- _Exercise aim_
From the first line to the last, copy the material exactly.

Start of Data for this exercise

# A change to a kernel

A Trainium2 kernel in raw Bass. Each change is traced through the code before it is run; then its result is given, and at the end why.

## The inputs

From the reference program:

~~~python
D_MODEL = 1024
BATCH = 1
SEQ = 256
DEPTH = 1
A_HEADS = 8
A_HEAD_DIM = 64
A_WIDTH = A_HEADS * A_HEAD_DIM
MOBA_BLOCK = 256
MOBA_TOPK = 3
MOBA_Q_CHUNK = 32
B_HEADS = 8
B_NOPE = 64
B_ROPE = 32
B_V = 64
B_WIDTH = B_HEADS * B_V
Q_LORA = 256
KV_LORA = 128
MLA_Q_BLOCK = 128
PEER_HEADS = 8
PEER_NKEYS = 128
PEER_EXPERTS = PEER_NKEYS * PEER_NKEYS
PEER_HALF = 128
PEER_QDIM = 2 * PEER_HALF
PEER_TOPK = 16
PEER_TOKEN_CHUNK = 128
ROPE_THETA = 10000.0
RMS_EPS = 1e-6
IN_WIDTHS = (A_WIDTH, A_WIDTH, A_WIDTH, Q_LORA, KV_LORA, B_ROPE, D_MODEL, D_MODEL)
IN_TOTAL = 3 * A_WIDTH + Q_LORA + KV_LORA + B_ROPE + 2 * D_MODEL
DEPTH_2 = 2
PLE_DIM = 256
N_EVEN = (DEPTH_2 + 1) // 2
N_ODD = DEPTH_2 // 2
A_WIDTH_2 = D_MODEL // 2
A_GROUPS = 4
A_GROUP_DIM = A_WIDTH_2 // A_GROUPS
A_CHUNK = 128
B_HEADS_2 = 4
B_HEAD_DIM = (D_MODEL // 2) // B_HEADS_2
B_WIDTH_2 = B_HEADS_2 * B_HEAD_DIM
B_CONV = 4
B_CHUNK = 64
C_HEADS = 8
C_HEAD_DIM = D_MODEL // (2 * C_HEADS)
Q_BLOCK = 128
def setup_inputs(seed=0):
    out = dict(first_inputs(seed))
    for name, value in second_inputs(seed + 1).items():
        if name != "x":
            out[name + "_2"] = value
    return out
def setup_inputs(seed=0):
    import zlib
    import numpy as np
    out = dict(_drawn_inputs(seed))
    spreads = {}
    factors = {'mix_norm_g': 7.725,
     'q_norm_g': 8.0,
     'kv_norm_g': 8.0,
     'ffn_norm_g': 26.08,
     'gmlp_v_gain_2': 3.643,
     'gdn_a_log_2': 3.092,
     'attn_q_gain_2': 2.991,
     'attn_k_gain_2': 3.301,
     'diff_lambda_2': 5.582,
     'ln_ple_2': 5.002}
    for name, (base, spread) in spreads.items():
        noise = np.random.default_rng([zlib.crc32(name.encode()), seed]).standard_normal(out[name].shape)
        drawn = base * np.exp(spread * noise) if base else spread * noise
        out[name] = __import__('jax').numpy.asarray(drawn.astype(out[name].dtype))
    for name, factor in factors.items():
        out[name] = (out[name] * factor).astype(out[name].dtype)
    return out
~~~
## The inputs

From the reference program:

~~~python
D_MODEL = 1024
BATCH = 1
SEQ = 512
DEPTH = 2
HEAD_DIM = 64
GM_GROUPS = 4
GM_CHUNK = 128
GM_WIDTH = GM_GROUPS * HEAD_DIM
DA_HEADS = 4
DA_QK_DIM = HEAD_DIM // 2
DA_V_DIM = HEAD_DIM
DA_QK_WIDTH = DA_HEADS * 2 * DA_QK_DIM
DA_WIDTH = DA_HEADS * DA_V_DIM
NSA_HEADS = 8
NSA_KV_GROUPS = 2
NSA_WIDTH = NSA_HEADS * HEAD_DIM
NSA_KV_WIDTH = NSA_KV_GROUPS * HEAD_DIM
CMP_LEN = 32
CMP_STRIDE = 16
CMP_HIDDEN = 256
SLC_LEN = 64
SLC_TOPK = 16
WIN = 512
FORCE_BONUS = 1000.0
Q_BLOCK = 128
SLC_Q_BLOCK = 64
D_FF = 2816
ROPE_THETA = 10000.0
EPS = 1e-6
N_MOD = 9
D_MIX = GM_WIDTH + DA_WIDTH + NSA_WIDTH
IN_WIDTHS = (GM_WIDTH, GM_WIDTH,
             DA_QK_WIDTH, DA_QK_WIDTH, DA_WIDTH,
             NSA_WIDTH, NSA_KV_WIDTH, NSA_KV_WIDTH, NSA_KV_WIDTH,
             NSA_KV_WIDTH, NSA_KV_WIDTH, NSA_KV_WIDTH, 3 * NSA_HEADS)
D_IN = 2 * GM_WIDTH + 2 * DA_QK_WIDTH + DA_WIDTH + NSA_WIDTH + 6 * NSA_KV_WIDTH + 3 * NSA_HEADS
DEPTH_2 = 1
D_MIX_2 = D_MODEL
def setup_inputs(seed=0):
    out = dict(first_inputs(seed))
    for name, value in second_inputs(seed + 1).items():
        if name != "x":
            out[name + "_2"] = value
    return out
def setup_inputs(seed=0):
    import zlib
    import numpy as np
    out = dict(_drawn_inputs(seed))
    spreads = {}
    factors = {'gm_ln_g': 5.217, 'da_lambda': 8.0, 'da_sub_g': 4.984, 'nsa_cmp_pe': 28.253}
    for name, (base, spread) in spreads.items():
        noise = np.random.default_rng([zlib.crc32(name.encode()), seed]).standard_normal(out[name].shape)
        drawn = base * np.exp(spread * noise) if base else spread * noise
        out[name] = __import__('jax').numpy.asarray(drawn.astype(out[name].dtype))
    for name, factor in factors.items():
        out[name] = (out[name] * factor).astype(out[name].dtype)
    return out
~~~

End of Data for this exercise

- _Exercise result_
# A change to a kernel

A Trainium2 kernel in raw Bass. Each change is traced through the code before it is run; then its result is given, and at the end why.

## The inputs

From the reference program:

~~~python
D_MODEL = 1024
BATCH = 1
SEQ = 256
DEPTH = 1
A_HEADS = 8
A_HEAD_DIM = 64
A_WIDTH = A_HEADS * A_HEAD_DIM
MOBA_BLOCK = 256
MOBA_TOPK = 3
MOBA_Q_CHUNK = 32
B_HEADS = 8
B_NOPE = 64
B_ROPE = 32
B_V = 64
B_WIDTH = B_HEADS * B_V
Q_LORA = 256
KV_LORA = 128
MLA_Q_BLOCK = 128
PEER_HEADS = 8
PEER_NKEYS = 128
PEER_EXPERTS = PEER_NKEYS * PEER_NKEYS
PEER_HALF = 128
PEER_QDIM = 2 * PEER_HALF
PEER_TOPK = 16
PEER_TOKEN_CHUNK = 128
ROPE_THETA = 10000.0
RMS_EPS = 1e-6
IN_WIDTHS = (A_WIDTH, A_WIDTH, A_WIDTH, Q_LORA, KV_LORA, B_ROPE, D_MODEL, D_MODEL)
IN_TOTAL = 3 * A_WIDTH + Q_LORA + KV_LORA + B_ROPE + 2 * D_MODEL
DEPTH_2 = 2
PLE_DIM = 256
N_EVEN = (DEPTH_2 + 1) // 2
N_ODD = DEPTH_2 // 2
A_WIDTH_2 = D_MODEL // 2
A_GROUPS = 4
A_GROUP_DIM = A_WIDTH_2 // A_GROUPS
A_CHUNK = 128
B_HEADS_2 = 4
B_HEAD_DIM = (D_MODEL // 2) // B_HEADS_2
B_WIDTH_2 = B_HEADS_2 * B_HEAD_DIM
B_CONV = 4
B_CHUNK = 64
C_HEADS = 8
C_HEAD_DIM = D_MODEL // (2 * C_HEADS)
Q_BLOCK = 128
def setup_inputs(seed=0):
    out = dict(first_inputs(seed))
    for name, value in second_inputs(seed + 1).items():
        if name != "x":
            out[name + "_2"] = value
    return out
def setup_inputs(seed=0):
    import zlib
    import numpy as np
    out = dict(_drawn_inputs(seed))
    spreads = {}
    factors = {'mix_norm_g': 7.725,
     'q_norm_g': 8.0,
     'kv_norm_g': 8.0,
     'ffn_norm_g': 26.08,
     'gmlp_v_gain_2': 3.643,
     'gdn_a_log_2': 3.092,
     'attn_q_gain_2': 2.991,
     'attn_k_gain_2': 3.301,
     'diff_lambda_2': 5.582,
     'ln_ple_2': 5.002}
    for name, (base, spread) in spreads.items():
        noise = np.random.default_rng([zlib.crc32(name.encode()), seed]).standard_normal(out[name].shape)
        drawn = base * np.exp(spread * noise) if base else spread * noise
        out[name] = __import__('jax').numpy.asarray(drawn.astype(out[name].dtype))
    for name, factor in factors.items():
        out[name] = (out[name] * factor).astype(out[name].dtype)
    return out
~~~
## The inputs

From the reference program:

~~~python
D_MODEL = 1024
BATCH = 1
SEQ = 512
DEPTH = 2
HEAD_DIM = 64
GM_GROUPS = 4
GM_CHUNK = 128
GM_WIDTH = GM_GROUPS * HEAD_DIM
DA_HEADS = 4
DA_QK_DIM = HEAD_DIM // 2
DA_V_DIM = HEAD_DIM
DA_QK_WIDTH = DA_HEADS * 2 * DA_QK_DIM
DA_WIDTH = DA_HEADS * DA_V_DIM
NSA_HEADS = 8
NSA_KV_GROUPS = 2
NSA_WIDTH = NSA_HEADS * HEAD_DIM
NSA_KV_WIDTH = NSA_KV_GROUPS * HEAD_DIM
CMP_LEN = 32
CMP_STRIDE = 16
CMP_HIDDEN = 256
SLC_LEN = 64
SLC_TOPK = 16
WIN = 512
FORCE_BONUS = 1000.0
Q_BLOCK = 128
SLC_Q_BLOCK = 64
D_FF = 2816
ROPE_THETA = 10000.0
EPS = 1e-6
N_MOD = 9
D_MIX = GM_WIDTH + DA_WIDTH + NSA_WIDTH
IN_WIDTHS = (GM_WIDTH, GM_WIDTH,
             DA_QK_WIDTH, DA_QK_WIDTH, DA_WIDTH,
             NSA_WIDTH, NSA_KV_WIDTH, NSA_KV_WIDTH, NSA_KV_WIDTH,
             NSA_KV_WIDTH, NSA_KV_WIDTH, NSA_KV_WIDTH, 3 * NSA_HEADS)
D_IN = 2 * GM_WIDTH + 2 * DA_QK_WIDTH + DA_WIDTH + NSA_WIDTH + 6 * NSA_KV_WIDTH + 3 * NSA_HEADS
DEPTH_2 = 1
D_MIX_2 = D_MODEL
def setup_inputs(seed=0):
    out = dict(first_inputs(seed))
    for name, value in second_inputs(seed + 1).items():
        if name != "x":
            out[name + "_2"] = value
    return out
def setup_inputs(seed=0):
    import zlib
    import numpy as np
    out = dict(_drawn_inputs(seed))
    spreads = {}
    factors = {'gm_ln_g': 5.217, 'da_lambda': 8.0, 'da_sub_g': 4.984, 'nsa_cmp_pe': 28.253}
    for name, (base, spread) in spreads.items():
        noise = np.random.default_rng([zlib.crc32(name.encode()), seed]).standard_normal(out[name].shape)
        drawn = base * np.exp(spread * noise) if base else spread * noise
        out[name] = __import__('jax').numpy.asarray(drawn.astype(out[name].dtype))
    for name, factor in factors.items():
        out[name] = (out[name] * factor).astype(out[name].dtype)
    return out
~~~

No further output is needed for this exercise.